Data to examine:
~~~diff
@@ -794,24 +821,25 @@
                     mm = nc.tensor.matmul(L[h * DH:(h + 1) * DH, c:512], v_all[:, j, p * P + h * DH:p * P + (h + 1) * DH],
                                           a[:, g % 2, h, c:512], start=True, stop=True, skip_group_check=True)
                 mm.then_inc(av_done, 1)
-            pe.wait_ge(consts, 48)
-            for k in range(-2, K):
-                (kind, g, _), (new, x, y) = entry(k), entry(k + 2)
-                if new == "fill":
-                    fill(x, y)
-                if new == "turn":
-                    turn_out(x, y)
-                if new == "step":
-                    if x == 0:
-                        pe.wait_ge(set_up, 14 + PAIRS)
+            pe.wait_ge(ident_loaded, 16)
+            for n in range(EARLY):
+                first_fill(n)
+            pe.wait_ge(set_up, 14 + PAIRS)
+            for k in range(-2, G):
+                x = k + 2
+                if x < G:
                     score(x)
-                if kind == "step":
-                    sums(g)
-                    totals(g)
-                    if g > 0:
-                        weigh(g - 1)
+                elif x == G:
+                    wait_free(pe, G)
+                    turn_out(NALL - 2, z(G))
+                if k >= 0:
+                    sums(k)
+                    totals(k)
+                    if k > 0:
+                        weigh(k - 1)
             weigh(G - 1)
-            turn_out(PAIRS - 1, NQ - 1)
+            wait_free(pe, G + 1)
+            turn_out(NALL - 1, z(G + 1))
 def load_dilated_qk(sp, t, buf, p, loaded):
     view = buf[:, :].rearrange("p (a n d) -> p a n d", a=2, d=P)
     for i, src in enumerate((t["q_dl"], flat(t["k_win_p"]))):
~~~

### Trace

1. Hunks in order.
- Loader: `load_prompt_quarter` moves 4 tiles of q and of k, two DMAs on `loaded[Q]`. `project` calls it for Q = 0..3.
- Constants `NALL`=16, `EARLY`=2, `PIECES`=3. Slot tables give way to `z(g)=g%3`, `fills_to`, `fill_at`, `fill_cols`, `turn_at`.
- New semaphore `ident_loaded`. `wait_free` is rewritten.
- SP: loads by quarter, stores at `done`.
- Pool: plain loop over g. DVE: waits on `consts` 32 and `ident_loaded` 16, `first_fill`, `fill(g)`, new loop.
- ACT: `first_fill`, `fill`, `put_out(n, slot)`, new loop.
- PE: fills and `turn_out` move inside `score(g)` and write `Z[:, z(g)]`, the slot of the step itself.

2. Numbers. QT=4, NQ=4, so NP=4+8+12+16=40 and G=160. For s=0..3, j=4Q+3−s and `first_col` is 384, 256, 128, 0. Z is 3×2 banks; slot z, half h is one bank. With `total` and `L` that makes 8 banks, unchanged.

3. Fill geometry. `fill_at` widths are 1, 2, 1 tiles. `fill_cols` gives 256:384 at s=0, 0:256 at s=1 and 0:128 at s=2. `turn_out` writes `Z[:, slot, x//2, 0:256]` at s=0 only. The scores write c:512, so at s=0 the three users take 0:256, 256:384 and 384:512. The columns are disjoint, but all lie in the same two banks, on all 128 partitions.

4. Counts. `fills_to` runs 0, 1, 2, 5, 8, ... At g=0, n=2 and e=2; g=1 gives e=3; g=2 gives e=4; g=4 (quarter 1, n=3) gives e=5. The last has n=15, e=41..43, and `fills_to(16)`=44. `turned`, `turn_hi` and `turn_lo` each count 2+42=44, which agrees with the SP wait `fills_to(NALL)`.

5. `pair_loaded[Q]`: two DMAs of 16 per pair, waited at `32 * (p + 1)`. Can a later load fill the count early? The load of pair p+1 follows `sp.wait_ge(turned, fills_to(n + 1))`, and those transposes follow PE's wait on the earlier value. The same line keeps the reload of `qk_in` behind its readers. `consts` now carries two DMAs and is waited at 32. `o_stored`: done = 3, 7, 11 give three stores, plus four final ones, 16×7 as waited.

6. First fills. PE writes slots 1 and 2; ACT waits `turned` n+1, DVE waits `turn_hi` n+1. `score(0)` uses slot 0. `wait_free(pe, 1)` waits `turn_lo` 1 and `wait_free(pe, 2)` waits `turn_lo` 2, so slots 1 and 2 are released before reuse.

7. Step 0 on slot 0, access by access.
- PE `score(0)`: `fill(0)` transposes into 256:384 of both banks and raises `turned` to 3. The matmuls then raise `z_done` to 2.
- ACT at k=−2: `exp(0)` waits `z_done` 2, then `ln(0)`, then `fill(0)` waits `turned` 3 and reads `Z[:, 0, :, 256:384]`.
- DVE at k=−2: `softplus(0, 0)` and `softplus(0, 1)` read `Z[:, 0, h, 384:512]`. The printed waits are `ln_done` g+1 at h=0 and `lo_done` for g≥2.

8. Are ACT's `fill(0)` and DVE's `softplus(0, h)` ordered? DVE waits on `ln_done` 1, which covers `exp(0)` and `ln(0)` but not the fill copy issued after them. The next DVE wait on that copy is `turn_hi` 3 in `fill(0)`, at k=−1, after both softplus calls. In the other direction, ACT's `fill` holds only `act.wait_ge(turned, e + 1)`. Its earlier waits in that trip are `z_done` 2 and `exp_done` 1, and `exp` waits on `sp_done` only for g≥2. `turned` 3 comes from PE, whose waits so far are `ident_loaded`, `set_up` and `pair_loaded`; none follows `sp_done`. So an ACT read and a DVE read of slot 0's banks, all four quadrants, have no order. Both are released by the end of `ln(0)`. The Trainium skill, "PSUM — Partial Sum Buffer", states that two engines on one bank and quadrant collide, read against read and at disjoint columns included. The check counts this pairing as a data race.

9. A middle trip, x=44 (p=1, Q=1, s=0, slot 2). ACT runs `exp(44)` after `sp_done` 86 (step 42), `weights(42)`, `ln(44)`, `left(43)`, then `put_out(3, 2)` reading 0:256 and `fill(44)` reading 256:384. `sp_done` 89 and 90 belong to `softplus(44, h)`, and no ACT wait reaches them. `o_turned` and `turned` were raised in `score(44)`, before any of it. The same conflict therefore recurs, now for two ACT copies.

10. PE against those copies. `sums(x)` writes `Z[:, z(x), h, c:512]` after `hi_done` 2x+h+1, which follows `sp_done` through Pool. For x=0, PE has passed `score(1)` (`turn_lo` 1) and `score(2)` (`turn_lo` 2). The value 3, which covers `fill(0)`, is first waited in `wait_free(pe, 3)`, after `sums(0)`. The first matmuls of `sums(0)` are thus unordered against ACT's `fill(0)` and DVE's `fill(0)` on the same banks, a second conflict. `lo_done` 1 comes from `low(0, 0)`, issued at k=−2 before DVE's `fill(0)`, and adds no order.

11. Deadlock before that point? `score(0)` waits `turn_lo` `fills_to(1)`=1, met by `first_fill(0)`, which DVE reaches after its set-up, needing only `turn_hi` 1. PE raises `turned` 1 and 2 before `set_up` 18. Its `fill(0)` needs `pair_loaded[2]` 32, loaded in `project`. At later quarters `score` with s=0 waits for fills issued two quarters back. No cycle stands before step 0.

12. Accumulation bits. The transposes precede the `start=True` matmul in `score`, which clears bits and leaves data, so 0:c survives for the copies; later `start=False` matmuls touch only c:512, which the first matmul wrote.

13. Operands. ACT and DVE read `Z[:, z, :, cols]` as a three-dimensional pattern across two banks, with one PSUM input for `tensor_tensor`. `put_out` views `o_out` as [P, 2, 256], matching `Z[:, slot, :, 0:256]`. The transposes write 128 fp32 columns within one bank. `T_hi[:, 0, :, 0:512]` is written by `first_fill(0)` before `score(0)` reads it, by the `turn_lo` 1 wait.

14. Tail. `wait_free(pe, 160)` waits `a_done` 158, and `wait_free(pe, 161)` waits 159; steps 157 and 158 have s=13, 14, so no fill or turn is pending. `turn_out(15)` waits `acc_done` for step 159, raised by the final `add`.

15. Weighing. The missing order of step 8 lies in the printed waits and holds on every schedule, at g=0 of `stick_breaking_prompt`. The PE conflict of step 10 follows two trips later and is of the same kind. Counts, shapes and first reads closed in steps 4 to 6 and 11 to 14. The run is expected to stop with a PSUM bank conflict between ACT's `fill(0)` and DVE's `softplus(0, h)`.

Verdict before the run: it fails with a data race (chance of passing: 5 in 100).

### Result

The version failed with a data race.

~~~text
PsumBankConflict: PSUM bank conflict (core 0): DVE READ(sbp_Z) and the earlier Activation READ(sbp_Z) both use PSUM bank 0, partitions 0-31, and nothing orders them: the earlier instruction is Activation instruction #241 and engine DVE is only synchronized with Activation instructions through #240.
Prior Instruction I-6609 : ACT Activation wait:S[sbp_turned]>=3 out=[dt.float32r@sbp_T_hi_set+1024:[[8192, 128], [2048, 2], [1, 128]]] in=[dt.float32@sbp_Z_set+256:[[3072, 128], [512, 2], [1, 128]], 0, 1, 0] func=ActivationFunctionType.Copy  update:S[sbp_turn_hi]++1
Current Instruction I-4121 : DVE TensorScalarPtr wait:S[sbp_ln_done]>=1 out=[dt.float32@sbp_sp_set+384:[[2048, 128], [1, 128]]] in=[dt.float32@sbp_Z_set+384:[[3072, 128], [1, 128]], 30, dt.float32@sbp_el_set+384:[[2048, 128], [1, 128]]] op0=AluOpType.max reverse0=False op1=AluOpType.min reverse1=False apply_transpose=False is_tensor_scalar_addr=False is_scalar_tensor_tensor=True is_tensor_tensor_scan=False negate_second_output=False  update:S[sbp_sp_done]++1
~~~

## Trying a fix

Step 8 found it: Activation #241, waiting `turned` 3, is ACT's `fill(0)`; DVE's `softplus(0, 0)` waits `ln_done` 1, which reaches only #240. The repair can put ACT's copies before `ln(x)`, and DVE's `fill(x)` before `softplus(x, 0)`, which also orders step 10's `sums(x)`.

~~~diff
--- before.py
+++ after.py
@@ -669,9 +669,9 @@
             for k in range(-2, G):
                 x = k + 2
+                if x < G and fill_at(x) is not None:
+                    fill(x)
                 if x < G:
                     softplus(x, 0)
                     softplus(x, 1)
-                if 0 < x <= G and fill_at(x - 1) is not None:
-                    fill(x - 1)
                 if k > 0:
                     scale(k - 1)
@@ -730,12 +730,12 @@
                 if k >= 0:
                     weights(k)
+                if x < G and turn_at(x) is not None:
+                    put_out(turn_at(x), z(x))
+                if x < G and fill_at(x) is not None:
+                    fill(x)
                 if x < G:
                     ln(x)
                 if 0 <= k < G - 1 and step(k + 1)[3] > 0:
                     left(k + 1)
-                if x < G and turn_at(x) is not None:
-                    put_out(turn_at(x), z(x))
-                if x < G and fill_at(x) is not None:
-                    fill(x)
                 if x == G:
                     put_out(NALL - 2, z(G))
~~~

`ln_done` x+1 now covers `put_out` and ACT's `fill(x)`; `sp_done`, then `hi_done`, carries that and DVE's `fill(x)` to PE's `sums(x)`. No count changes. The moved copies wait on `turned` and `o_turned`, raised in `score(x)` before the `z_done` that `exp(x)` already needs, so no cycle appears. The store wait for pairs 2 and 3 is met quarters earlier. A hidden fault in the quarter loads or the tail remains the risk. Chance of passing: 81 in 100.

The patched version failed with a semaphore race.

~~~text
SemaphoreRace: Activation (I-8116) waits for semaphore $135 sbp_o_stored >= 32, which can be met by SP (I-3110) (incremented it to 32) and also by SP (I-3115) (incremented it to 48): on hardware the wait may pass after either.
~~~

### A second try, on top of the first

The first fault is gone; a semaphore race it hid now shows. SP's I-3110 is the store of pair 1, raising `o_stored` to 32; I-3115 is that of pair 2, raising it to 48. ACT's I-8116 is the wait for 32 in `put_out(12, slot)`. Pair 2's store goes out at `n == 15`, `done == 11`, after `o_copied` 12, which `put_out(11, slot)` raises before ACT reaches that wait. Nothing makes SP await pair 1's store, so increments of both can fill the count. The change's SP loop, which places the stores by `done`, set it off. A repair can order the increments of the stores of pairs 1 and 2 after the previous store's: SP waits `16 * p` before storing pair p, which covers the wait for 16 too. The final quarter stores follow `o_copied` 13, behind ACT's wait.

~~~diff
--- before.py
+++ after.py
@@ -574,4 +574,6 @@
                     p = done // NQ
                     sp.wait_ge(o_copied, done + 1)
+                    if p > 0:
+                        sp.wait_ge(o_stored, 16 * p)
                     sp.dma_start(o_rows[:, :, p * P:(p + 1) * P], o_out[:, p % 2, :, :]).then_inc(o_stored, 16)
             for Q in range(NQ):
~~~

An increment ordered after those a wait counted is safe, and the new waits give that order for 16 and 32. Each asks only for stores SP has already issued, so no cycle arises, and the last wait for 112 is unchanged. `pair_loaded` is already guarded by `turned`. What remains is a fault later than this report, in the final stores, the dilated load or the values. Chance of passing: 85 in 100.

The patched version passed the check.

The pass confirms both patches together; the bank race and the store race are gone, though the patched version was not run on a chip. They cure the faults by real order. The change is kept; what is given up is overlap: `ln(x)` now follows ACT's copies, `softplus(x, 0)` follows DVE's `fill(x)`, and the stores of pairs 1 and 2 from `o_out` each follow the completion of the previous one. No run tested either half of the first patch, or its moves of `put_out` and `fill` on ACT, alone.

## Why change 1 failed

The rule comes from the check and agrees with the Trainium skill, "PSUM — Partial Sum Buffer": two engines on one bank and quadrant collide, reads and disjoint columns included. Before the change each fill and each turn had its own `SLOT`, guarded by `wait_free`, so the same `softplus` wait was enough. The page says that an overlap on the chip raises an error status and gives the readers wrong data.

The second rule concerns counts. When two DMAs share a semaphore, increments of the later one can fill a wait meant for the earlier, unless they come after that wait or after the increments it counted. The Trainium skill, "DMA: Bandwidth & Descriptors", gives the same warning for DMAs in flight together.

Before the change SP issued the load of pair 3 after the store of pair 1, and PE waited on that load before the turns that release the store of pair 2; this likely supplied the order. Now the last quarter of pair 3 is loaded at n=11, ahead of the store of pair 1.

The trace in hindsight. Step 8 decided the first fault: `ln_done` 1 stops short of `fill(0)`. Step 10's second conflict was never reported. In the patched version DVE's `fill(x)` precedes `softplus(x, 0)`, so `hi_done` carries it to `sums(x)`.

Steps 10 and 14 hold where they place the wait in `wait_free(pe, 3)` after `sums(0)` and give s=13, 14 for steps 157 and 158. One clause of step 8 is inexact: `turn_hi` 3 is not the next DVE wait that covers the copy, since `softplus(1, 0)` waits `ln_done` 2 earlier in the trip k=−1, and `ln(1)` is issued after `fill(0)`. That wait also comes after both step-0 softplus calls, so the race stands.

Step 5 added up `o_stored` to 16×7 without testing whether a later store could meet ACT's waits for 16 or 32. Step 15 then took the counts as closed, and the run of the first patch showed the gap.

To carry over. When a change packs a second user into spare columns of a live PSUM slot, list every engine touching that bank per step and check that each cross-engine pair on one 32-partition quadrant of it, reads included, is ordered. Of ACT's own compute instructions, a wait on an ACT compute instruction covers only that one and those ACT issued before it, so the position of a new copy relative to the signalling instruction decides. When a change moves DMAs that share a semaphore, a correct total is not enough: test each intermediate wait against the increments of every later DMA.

Exercise requirements:
The lines above starting at the one that contains "The version failed with a data race." and ending at the one that contains "Prior Instruction I-6609" must be transcribed exactly, and no other lines may appear.

Expected answer:
The version failed with a data race.

~~~text
PsumBankConflict: PSUM bank conflict (core 0): DVE READ(sbp_Z) and the earlier Activation READ(sbp_Z) both use PSUM bank 0, partitions 0-31, and nothing orders them: the earlier instruction is Activation instruction #241 and engine DVE is only synchronized with Activation instructions through #240.
Prior Instruction I-6609 : ACT Activation wait:S[sbp_turned]>=3 out=[dt.float32r@sbp_T_hi_set+1024:[[8192, 128], [2048, 2], [1, 128]]] in=[dt.float32@sbp_Z_set+256:[[3072, 128], [512, 2], [1, 128]], 0, 1, 0] func=ActivationFunctionType.Copy  update:S[sbp_turn_hi]++1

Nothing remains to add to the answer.